Work request
The required answer is every line of the data containing the word "Does".

══ Material to process ══

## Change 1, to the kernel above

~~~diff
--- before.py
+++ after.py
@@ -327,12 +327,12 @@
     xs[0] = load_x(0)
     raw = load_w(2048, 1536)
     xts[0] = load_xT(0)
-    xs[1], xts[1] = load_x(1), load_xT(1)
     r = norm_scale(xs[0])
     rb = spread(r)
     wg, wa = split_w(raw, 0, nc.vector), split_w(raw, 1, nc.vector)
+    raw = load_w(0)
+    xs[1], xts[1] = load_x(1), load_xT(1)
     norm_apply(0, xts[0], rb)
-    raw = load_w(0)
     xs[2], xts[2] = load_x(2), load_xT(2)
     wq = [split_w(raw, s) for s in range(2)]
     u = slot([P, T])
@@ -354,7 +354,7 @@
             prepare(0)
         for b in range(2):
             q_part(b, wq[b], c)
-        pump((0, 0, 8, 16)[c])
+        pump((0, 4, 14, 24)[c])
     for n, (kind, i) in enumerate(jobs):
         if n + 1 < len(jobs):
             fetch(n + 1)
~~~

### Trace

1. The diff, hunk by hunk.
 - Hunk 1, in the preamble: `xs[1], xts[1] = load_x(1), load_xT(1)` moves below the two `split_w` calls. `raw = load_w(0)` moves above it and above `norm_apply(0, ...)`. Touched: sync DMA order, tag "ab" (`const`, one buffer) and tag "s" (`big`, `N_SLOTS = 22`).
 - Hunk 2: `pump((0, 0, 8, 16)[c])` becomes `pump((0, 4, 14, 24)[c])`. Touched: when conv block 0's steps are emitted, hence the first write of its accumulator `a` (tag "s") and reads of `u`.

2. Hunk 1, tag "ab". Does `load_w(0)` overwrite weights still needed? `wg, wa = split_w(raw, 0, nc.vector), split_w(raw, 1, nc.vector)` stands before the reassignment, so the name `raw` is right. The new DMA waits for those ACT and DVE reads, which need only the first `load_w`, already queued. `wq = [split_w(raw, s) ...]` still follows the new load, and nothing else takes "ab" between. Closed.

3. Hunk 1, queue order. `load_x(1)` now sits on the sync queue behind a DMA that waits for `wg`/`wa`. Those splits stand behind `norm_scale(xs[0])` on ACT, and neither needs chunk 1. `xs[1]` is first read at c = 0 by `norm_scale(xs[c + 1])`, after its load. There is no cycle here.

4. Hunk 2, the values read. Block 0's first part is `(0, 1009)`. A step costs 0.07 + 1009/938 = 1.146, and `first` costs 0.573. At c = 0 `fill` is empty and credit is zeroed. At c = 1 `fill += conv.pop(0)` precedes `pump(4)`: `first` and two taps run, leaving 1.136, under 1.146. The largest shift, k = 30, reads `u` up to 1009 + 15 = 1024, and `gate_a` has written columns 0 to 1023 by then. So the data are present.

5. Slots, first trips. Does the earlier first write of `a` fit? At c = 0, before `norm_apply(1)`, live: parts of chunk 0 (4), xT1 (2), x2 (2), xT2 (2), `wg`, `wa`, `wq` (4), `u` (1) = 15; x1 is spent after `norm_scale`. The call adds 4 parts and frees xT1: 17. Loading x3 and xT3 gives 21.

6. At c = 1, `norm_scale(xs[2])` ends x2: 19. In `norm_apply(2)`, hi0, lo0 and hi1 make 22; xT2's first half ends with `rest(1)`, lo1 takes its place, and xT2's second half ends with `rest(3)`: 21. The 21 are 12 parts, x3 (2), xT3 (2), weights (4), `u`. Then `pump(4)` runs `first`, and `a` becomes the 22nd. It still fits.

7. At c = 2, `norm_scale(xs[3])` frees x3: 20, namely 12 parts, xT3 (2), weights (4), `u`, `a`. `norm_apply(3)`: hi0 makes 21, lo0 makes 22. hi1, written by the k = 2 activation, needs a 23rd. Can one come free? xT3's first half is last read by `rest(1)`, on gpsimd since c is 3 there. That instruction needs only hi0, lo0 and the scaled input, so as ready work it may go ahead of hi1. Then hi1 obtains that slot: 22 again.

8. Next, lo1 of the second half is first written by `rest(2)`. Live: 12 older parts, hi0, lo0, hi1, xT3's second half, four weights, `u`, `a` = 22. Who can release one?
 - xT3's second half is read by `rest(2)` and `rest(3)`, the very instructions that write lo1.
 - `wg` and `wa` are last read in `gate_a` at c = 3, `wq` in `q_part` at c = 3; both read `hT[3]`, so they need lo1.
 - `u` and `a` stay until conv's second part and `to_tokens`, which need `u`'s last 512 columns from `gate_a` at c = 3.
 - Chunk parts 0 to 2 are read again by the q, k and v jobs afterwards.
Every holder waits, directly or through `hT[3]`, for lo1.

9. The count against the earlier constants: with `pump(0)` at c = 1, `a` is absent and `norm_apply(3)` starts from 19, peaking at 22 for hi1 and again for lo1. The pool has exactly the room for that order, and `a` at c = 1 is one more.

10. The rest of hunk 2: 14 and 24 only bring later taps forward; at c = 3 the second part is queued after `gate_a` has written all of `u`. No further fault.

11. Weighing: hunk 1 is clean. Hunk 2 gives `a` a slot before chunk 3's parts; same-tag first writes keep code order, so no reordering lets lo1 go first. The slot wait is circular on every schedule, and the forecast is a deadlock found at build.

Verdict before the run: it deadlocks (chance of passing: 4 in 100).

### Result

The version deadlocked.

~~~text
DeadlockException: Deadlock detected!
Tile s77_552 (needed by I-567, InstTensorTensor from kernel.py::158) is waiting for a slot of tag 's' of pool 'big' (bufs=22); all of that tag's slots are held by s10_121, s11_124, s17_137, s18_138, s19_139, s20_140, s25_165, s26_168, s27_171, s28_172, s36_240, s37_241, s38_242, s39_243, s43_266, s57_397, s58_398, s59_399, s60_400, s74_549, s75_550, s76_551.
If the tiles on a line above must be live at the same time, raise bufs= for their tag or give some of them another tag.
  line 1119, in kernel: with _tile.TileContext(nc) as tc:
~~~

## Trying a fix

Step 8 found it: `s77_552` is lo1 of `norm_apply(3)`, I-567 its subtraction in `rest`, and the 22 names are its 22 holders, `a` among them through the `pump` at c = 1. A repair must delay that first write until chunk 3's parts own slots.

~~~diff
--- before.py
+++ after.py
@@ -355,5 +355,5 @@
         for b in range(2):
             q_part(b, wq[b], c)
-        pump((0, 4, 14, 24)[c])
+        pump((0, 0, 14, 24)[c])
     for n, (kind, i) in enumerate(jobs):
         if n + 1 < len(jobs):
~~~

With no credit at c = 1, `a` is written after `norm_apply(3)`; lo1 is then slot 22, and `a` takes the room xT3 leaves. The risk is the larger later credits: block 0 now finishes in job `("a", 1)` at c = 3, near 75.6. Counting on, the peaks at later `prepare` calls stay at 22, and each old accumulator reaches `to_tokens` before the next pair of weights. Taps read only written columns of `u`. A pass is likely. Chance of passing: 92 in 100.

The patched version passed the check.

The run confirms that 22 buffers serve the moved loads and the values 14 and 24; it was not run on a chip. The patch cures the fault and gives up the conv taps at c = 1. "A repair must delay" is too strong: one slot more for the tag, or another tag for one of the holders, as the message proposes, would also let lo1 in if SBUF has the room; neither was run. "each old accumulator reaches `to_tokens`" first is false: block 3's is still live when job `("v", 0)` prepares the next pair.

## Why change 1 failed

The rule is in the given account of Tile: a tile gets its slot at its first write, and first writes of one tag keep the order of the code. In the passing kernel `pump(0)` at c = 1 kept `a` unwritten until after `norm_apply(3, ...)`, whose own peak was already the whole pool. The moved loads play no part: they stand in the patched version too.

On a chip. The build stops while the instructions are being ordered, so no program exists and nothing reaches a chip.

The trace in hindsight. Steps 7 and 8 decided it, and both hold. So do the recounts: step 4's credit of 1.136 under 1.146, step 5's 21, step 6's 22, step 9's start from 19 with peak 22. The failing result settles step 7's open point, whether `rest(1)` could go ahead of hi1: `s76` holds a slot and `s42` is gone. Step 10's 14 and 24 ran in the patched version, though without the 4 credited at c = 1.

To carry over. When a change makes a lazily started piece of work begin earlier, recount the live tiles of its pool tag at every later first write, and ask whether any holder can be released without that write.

═══

Exercise solution
2. Hunk 1, tag "ab". Does `load_w(0)` overwrite weights still needed? `wg, wa = split_w(raw, 0, nc.vector), split_w(raw, 1, nc.vector)` stands before the reassignment, so the name `raw` is right. The new DMA waits for those ACT and DVE reads, which need only the first `load_w`, already queued. `wq = [split_w(raw, s) ...]` still follows the new load, and nothing else takes "ab" between. Closed.
5. Slots, first trips. Does the earlier first write of `a` fit? At c = 0, before `norm_apply(1)`, live: parts of chunk 0 (4), xT1 (2), x2 (2), xT2 (2), `wg`, `wa`, `wq` (4), `u` (1) = 15; x1 is spent after `norm_scale`. The call adds 4 parts and frees xT1: 17. Loading x3 and xT3 gives 21.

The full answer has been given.